■ **Problem details**: Set down exactly the lines of the listing below, please, beginning with the first and ending with the line that holds "nc.vector.tensor_copy(nxt, st[:, c])".

■ **Source records**:
============
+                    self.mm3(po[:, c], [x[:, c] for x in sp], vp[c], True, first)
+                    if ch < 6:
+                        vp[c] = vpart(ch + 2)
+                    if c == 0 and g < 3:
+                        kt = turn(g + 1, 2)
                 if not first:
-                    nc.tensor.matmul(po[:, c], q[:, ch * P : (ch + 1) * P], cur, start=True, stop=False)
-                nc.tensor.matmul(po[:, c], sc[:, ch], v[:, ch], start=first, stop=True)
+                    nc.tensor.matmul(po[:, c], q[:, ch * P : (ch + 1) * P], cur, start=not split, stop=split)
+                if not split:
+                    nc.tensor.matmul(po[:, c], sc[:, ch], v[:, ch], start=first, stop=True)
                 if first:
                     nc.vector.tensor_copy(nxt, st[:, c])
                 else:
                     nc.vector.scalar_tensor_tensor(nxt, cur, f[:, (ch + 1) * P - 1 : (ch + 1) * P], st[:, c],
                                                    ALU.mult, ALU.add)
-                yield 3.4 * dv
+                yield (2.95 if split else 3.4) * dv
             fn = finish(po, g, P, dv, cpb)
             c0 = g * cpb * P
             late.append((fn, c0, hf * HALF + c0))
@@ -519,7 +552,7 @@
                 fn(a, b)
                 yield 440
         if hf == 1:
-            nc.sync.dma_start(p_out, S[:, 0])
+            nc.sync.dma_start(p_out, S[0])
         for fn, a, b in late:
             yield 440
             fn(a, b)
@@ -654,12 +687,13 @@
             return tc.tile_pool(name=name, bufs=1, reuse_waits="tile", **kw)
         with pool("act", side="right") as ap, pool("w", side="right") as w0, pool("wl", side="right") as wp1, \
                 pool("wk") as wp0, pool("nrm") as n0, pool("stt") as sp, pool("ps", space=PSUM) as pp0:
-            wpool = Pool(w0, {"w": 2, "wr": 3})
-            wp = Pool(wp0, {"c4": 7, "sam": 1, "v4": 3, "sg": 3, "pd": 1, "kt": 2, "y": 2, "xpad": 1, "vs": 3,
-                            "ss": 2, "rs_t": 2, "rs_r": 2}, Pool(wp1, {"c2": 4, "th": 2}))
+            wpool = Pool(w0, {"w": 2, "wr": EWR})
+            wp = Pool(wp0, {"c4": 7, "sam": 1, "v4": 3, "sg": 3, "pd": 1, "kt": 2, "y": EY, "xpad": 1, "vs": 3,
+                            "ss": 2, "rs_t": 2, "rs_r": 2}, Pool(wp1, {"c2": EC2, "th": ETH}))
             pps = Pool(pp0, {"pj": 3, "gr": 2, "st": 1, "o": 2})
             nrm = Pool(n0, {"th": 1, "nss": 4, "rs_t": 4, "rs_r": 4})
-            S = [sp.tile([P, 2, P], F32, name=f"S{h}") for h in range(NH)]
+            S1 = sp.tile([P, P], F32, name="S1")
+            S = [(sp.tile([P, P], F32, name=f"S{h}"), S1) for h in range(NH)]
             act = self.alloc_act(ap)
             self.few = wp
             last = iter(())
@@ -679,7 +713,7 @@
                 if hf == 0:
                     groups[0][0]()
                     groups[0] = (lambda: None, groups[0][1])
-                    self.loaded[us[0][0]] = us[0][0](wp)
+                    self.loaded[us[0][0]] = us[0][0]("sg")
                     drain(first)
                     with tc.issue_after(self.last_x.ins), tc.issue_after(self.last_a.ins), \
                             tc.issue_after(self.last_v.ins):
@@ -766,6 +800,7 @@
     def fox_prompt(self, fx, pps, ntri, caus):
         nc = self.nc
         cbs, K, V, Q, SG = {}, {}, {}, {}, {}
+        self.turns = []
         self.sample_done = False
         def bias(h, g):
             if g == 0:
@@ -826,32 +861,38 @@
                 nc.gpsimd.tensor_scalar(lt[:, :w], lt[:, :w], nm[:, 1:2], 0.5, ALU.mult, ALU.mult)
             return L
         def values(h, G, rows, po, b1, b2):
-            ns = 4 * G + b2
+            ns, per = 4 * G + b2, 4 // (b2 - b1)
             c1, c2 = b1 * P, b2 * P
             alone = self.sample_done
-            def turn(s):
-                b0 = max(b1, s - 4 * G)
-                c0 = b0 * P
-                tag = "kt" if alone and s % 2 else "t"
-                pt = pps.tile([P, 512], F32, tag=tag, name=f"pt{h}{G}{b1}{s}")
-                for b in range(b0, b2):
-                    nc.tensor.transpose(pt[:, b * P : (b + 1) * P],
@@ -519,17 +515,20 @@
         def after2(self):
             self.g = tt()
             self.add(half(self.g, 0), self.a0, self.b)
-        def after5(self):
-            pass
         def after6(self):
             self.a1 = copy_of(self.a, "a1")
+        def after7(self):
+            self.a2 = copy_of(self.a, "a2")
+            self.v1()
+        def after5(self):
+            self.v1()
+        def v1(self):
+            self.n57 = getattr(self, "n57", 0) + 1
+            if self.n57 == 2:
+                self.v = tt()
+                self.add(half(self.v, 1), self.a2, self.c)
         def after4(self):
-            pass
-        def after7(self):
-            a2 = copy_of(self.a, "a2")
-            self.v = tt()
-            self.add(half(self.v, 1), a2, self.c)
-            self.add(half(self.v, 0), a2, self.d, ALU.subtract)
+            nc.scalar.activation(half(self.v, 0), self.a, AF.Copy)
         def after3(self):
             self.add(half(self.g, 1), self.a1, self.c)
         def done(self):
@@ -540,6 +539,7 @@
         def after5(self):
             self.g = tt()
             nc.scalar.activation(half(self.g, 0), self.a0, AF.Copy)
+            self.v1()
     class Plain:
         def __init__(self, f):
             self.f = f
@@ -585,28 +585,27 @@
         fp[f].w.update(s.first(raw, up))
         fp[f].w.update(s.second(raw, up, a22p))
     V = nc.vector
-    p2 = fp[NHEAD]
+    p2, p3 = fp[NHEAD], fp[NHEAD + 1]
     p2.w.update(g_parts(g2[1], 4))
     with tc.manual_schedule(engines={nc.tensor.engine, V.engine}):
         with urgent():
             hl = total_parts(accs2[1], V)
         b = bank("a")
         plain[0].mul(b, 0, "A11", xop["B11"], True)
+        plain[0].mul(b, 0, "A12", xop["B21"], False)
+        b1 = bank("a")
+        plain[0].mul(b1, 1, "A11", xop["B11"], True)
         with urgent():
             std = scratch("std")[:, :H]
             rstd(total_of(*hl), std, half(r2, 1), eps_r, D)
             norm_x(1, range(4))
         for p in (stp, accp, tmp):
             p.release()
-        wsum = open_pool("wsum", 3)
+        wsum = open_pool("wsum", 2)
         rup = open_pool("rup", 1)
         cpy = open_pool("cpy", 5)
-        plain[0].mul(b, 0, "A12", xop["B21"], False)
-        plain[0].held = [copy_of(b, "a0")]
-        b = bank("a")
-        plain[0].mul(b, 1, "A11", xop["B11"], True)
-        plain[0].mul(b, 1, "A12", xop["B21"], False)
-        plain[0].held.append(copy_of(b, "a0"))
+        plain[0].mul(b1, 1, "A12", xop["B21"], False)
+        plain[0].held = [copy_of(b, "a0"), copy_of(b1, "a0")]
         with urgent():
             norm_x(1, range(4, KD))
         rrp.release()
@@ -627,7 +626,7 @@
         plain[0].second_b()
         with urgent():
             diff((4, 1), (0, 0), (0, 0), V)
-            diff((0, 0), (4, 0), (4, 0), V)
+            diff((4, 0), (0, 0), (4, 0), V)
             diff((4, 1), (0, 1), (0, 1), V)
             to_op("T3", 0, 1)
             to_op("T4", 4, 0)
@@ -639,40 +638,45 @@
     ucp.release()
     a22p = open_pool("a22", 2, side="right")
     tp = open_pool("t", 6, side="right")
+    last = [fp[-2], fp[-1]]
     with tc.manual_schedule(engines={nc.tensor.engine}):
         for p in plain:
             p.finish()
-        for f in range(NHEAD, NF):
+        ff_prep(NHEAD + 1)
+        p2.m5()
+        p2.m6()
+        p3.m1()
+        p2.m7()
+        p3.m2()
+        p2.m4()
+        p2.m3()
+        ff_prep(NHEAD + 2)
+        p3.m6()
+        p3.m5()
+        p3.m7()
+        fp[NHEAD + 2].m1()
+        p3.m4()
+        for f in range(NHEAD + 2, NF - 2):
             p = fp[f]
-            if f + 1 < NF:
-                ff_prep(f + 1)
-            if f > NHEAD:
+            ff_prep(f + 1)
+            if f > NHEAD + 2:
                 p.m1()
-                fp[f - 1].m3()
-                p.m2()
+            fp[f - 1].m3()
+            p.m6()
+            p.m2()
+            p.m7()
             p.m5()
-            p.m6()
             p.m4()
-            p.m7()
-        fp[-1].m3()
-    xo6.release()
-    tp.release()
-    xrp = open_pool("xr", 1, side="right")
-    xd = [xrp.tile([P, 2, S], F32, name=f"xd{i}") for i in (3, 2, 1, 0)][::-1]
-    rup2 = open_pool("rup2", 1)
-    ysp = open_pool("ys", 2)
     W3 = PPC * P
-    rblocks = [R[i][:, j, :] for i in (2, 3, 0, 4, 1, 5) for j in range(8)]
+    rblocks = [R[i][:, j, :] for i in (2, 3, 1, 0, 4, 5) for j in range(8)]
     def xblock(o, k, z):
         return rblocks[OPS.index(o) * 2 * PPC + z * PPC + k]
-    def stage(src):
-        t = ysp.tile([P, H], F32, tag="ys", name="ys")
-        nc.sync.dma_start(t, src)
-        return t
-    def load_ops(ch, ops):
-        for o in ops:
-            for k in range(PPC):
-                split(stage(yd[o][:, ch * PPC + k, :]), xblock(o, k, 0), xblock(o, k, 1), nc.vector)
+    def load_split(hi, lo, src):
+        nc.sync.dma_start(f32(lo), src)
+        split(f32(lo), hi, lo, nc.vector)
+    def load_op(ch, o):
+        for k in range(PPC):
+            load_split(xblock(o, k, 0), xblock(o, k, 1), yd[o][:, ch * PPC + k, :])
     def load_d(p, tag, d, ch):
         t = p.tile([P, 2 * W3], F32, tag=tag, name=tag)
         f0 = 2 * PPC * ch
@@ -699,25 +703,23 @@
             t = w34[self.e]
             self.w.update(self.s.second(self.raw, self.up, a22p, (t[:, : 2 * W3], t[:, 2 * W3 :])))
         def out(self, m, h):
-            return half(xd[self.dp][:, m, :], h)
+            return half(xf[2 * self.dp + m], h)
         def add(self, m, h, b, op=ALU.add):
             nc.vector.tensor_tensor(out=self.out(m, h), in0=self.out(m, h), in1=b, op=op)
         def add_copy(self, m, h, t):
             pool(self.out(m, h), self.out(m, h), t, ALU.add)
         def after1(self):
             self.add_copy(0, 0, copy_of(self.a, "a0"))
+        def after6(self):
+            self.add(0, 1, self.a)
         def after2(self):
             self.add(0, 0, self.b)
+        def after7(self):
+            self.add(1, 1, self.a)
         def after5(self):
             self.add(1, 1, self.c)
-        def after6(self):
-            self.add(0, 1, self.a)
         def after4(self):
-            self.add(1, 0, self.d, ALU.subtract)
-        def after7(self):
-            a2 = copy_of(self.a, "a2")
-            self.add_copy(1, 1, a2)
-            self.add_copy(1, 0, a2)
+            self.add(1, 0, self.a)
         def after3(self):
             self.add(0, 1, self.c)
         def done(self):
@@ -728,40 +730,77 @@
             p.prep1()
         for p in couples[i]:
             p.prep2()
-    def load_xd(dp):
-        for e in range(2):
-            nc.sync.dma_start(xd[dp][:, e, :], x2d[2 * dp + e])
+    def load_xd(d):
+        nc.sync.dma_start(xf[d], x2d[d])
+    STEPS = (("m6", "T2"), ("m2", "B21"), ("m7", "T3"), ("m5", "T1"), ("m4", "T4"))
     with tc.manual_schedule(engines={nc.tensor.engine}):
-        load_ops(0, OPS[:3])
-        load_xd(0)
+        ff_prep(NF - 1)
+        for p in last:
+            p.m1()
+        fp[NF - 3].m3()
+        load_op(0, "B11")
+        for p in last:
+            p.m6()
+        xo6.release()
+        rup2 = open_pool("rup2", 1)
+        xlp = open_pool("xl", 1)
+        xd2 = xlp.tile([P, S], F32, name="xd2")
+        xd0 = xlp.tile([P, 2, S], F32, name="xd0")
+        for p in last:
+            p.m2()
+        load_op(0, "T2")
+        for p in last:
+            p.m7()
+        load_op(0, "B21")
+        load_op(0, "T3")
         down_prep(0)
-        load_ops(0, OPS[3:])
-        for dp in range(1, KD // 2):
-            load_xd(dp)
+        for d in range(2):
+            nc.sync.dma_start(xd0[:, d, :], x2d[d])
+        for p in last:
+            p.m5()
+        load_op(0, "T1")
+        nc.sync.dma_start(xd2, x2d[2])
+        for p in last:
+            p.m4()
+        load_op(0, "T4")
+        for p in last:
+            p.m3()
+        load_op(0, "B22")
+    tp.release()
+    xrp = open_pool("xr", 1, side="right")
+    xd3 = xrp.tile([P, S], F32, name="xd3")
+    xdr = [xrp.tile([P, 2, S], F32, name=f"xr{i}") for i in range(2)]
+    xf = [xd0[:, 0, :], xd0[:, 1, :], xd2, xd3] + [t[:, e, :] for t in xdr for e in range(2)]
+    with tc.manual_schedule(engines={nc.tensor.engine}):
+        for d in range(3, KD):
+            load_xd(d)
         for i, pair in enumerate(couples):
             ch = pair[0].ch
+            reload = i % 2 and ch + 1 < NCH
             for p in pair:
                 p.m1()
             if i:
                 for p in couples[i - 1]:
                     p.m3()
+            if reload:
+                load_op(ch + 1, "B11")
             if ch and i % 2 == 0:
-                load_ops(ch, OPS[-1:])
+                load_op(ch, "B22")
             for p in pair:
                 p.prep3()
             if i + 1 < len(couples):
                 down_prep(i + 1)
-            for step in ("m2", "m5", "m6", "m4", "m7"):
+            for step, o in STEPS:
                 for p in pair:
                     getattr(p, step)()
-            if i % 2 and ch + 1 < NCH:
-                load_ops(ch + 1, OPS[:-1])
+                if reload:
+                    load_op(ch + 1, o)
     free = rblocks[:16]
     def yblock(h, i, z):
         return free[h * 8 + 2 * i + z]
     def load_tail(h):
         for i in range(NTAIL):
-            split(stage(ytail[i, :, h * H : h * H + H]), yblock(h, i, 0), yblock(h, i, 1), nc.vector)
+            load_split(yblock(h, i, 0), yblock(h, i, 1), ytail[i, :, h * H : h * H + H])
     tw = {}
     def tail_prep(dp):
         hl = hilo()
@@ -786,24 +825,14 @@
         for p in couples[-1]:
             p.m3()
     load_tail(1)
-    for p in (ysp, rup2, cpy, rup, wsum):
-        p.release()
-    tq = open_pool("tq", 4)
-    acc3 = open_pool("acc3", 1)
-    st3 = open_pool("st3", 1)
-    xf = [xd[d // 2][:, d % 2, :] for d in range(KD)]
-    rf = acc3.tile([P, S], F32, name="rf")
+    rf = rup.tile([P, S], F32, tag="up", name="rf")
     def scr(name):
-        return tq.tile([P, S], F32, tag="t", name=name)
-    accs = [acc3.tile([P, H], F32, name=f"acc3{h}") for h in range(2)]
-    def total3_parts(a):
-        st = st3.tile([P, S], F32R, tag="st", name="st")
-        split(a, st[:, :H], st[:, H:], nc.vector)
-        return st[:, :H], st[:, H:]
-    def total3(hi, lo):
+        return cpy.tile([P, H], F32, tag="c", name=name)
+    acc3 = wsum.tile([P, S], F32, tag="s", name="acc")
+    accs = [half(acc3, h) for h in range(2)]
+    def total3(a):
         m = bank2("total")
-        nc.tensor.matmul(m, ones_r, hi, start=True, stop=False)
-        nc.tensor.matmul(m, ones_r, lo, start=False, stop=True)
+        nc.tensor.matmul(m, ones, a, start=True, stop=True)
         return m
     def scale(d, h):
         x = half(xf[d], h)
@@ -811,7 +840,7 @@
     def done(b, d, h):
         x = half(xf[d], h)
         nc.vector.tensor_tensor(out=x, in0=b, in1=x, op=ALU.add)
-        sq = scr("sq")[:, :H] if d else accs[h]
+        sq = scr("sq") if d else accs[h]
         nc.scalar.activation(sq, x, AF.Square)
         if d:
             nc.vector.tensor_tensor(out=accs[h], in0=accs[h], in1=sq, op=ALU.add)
============
■ **The answer**:
+                    self.mm3(po[:, c], [x[:, c] for x in sp], vp[c], True, first)
+                    if ch < 6:
+                        vp[c] = vpart(ch + 2)
+                    if c == 0 and g < 3:
+                        kt = turn(g + 1, 2)
                 if not first:
-                    nc.tensor.matmul(po[:, c], q[:, ch * P : (ch + 1) * P], cur, start=True, stop=False)
-                nc.tensor.matmul(po[:, c], sc[:, ch], v[:, ch], start=first, stop=True)
+                    nc.tensor.matmul(po[:, c], q[:, ch * P : (ch + 1) * P], cur, start=not split, stop=split)
+                if not split:
+                    nc.tensor.matmul(po[:, c], sc[:, ch], v[:, ch], start=first, stop=True)
                 if first:
                     nc.vector.tensor_copy(nxt, st[:, c])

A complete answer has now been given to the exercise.